*** Source material Section Begins ***

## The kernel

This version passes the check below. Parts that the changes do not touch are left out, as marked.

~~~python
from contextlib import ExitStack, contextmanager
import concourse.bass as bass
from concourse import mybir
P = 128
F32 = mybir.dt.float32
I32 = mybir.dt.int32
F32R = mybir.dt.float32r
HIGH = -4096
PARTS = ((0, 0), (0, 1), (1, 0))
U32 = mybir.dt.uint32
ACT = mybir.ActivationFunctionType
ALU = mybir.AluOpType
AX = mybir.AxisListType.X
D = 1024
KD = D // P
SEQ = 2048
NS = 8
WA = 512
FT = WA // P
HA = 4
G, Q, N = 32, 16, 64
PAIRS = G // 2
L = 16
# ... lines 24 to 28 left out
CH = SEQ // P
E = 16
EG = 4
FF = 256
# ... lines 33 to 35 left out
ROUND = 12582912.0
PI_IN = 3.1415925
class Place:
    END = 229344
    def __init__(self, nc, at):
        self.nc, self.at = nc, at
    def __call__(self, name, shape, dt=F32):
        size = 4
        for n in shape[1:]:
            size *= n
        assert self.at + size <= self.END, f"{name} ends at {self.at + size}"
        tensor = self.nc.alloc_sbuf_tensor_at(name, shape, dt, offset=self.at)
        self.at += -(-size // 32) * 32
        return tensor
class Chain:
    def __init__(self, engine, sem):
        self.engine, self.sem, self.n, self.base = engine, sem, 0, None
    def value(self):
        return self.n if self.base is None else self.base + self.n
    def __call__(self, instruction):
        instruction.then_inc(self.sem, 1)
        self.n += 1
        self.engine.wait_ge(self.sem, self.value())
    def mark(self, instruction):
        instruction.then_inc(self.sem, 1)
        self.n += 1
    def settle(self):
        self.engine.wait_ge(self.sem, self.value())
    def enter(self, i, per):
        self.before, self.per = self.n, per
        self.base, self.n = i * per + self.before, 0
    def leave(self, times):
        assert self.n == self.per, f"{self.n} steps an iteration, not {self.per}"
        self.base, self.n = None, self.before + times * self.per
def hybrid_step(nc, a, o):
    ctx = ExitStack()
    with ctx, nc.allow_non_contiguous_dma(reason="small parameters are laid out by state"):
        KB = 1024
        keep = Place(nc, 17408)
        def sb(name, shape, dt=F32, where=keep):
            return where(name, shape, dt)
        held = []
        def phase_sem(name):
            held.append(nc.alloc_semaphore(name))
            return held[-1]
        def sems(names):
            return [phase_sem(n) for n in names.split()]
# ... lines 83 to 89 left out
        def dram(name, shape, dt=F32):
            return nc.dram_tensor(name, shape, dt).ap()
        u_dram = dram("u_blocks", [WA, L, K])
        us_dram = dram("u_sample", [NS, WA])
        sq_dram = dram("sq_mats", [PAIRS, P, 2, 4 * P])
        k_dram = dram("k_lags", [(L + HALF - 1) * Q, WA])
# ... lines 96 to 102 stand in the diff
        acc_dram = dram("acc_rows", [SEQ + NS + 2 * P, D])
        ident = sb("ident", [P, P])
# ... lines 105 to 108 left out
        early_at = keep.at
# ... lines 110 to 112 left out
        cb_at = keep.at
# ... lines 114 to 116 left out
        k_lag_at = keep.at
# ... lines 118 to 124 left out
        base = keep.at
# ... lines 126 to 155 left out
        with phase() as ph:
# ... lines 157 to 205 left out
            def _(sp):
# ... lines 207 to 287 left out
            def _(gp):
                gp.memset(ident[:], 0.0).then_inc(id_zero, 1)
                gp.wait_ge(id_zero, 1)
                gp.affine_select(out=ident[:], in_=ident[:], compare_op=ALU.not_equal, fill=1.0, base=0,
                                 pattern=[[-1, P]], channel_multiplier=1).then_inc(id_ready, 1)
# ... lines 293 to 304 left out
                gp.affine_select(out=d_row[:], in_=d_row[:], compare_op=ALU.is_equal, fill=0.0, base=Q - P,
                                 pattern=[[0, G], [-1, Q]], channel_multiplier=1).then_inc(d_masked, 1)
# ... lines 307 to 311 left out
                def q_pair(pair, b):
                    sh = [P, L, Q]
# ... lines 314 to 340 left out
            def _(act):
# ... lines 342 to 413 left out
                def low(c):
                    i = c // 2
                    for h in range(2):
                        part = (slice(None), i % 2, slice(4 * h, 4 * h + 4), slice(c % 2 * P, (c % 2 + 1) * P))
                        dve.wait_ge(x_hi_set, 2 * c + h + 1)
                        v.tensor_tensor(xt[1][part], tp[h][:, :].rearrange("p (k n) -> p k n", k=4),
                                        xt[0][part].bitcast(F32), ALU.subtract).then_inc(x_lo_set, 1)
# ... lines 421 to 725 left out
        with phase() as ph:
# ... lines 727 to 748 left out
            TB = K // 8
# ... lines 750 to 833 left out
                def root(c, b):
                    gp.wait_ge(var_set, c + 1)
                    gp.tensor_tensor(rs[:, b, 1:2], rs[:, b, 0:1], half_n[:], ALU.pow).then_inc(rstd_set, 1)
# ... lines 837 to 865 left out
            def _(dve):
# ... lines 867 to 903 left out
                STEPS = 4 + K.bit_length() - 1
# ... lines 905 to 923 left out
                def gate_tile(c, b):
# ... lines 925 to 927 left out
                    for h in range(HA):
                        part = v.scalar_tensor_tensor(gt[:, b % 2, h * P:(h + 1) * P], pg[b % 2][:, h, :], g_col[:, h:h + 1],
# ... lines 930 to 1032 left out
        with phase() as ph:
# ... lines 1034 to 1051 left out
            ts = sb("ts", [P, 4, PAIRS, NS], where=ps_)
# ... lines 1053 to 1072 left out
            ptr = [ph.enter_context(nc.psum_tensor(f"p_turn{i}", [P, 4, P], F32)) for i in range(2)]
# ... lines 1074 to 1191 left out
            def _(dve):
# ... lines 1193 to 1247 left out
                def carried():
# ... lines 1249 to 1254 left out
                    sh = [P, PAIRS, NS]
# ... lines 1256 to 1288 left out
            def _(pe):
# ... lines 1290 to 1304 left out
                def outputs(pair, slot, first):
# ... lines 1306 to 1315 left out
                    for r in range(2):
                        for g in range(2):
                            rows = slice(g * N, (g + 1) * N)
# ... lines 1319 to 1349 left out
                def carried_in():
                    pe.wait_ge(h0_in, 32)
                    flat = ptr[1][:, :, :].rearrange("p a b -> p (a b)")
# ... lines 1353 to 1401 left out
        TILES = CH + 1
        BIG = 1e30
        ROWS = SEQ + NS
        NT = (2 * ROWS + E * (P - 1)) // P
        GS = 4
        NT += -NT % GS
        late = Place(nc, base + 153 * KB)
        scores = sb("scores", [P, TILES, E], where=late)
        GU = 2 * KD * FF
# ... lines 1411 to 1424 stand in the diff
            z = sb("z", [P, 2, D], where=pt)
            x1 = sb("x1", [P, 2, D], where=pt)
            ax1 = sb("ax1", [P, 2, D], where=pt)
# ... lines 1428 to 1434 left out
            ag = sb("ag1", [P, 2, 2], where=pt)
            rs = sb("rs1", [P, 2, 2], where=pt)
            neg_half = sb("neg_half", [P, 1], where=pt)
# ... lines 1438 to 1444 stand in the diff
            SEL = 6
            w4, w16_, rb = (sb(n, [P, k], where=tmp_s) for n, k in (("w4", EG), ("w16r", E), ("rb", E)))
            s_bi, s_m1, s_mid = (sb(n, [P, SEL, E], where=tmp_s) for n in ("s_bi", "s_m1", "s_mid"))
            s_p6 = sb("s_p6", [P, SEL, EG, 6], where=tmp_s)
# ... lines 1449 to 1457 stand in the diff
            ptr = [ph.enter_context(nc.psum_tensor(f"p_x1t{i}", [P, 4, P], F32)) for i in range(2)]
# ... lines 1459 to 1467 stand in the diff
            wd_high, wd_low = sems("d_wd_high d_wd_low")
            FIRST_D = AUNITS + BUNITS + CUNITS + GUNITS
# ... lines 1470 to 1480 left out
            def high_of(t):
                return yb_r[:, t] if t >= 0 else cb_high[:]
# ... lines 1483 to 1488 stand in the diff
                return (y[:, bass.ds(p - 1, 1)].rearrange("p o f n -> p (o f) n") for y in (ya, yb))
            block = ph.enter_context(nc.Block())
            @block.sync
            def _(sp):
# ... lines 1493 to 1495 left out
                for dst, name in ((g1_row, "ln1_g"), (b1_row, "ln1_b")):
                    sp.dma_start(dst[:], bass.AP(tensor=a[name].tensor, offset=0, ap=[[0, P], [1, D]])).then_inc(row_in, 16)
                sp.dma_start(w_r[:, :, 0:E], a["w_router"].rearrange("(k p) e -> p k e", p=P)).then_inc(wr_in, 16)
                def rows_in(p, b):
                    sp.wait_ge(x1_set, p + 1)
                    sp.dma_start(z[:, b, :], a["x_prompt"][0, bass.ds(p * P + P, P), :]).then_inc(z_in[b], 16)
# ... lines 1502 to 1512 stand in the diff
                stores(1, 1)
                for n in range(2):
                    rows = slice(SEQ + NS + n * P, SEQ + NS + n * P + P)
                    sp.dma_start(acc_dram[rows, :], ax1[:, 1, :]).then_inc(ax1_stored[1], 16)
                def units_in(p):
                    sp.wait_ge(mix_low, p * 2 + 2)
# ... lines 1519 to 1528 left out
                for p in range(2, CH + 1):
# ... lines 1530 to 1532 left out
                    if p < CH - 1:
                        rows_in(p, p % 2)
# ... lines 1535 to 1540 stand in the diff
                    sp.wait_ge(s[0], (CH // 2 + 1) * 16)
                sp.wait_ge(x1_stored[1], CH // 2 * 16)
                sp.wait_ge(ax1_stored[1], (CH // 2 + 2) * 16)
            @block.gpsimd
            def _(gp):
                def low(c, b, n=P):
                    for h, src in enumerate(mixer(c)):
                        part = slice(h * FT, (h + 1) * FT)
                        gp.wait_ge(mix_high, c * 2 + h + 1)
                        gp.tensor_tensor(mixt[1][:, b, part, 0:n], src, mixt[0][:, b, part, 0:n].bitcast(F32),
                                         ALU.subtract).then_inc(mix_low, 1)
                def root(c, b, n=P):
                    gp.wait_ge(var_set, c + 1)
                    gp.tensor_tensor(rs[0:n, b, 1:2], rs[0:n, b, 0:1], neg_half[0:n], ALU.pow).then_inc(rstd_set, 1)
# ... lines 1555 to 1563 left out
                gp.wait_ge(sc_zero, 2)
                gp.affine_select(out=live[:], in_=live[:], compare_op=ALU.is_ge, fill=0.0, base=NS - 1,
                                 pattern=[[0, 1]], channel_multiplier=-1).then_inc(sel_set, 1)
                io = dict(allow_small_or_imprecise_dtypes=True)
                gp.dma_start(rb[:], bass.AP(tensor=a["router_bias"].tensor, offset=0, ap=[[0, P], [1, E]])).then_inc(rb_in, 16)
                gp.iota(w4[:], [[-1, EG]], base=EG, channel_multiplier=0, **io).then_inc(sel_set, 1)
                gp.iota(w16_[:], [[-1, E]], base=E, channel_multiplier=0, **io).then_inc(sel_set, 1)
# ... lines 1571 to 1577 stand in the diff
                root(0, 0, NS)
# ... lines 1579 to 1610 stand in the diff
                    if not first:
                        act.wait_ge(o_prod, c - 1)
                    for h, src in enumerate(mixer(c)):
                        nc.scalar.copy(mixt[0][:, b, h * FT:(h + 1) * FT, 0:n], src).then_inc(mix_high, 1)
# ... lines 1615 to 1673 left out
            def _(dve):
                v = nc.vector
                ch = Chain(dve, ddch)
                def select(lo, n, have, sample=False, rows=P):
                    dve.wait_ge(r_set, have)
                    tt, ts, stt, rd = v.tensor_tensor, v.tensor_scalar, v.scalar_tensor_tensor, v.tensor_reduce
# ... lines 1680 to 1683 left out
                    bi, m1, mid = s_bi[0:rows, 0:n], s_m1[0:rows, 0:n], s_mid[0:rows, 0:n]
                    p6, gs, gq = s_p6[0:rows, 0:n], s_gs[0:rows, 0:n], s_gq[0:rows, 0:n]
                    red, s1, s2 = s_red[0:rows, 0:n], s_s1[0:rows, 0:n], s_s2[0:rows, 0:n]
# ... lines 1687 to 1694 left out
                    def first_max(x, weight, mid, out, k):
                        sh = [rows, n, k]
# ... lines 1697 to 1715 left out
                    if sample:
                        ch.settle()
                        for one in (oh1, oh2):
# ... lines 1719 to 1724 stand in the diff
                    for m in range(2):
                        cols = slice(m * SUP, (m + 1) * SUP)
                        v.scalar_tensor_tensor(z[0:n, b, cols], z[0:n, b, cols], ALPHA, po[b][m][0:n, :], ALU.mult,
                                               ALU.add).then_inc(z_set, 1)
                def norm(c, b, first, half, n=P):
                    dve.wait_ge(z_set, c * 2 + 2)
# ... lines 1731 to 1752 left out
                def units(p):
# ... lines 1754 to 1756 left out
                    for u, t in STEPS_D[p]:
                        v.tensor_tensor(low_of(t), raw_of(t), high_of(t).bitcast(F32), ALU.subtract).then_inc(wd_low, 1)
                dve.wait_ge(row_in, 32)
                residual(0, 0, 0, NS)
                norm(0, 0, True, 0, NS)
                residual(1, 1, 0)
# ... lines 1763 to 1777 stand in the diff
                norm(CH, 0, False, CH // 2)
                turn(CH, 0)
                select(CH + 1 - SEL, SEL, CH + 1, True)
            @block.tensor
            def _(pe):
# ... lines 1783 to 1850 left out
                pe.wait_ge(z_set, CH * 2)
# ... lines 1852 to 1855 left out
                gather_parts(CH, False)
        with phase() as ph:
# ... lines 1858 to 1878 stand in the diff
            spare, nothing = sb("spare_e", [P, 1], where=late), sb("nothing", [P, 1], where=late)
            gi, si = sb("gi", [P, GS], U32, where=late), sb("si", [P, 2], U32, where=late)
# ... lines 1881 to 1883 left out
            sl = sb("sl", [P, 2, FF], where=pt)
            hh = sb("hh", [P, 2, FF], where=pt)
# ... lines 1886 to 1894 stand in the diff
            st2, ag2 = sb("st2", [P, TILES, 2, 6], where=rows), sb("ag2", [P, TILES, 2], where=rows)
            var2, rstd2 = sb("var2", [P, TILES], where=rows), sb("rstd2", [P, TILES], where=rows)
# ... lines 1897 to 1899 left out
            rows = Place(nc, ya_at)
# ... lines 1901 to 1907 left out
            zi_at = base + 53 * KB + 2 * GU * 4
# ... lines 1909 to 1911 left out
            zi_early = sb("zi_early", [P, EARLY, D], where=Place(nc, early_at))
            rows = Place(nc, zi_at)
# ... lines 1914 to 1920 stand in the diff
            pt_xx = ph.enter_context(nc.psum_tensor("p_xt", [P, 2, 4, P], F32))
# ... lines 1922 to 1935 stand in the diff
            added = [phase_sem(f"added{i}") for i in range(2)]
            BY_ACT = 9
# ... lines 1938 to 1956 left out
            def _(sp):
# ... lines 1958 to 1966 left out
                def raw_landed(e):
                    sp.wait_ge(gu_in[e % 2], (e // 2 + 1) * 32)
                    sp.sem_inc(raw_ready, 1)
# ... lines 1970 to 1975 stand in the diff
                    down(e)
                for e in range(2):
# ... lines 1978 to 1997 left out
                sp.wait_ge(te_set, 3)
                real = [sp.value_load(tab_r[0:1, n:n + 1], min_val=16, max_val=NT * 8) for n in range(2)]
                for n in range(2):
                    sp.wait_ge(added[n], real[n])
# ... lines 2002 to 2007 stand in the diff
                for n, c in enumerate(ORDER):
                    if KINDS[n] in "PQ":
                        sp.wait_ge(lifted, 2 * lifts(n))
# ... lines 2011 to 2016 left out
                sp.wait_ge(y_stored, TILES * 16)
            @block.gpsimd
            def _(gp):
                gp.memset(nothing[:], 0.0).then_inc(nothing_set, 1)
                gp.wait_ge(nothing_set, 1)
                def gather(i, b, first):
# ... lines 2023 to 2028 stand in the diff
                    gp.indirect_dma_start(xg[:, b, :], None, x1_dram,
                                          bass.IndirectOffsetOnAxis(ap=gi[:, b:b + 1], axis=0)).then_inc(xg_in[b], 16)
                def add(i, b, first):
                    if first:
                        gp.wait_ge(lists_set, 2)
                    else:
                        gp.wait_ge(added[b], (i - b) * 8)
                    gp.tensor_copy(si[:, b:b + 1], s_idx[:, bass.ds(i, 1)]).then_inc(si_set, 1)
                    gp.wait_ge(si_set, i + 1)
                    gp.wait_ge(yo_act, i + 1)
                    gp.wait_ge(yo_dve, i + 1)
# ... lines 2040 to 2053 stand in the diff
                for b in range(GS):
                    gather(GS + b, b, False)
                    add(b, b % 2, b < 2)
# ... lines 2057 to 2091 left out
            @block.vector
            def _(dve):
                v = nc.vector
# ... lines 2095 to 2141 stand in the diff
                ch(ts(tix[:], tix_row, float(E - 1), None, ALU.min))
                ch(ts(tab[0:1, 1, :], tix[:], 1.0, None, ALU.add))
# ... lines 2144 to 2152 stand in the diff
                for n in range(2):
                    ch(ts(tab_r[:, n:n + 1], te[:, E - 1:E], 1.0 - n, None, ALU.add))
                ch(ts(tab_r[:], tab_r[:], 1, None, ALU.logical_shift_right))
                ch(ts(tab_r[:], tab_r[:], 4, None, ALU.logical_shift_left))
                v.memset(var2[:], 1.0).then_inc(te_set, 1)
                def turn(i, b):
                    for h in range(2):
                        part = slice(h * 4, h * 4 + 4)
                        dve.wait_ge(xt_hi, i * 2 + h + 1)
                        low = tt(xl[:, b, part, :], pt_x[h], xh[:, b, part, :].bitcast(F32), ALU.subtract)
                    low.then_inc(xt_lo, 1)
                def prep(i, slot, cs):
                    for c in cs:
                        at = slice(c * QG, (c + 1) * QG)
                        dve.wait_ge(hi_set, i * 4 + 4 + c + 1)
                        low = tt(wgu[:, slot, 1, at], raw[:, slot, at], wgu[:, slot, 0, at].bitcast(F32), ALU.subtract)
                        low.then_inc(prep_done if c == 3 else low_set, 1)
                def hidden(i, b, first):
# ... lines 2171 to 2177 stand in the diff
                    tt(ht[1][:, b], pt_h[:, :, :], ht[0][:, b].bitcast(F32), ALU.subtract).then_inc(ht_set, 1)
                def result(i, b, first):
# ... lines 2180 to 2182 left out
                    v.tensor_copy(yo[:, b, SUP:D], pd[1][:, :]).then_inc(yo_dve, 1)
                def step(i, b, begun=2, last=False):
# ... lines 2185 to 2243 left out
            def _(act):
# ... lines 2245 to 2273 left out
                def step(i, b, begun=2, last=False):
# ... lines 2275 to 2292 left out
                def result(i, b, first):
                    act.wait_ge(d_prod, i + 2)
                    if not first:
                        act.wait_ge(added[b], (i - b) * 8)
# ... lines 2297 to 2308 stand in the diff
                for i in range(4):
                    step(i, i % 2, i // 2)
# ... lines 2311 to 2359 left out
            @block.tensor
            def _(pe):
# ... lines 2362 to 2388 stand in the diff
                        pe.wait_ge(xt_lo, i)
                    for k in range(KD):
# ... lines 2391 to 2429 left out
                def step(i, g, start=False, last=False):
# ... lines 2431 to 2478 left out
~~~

*** Source material Section Ends ***

Problem details: Review the entries above and return every line where "shape" appears.

Response to the exercise:
    def __call__(self, name, shape, dt=F32):
        for n in shape[1:]:
        tensor = self.nc.alloc_sbuf_tensor_at(name, shape, dt, offset=self.at)
        def sb(name, shape, dt=F32, where=keep):
            return where(name, shape, dt)
        def dram(name, shape, dt=F32):
            return nc.dram_tensor(name, shape, dt).ap()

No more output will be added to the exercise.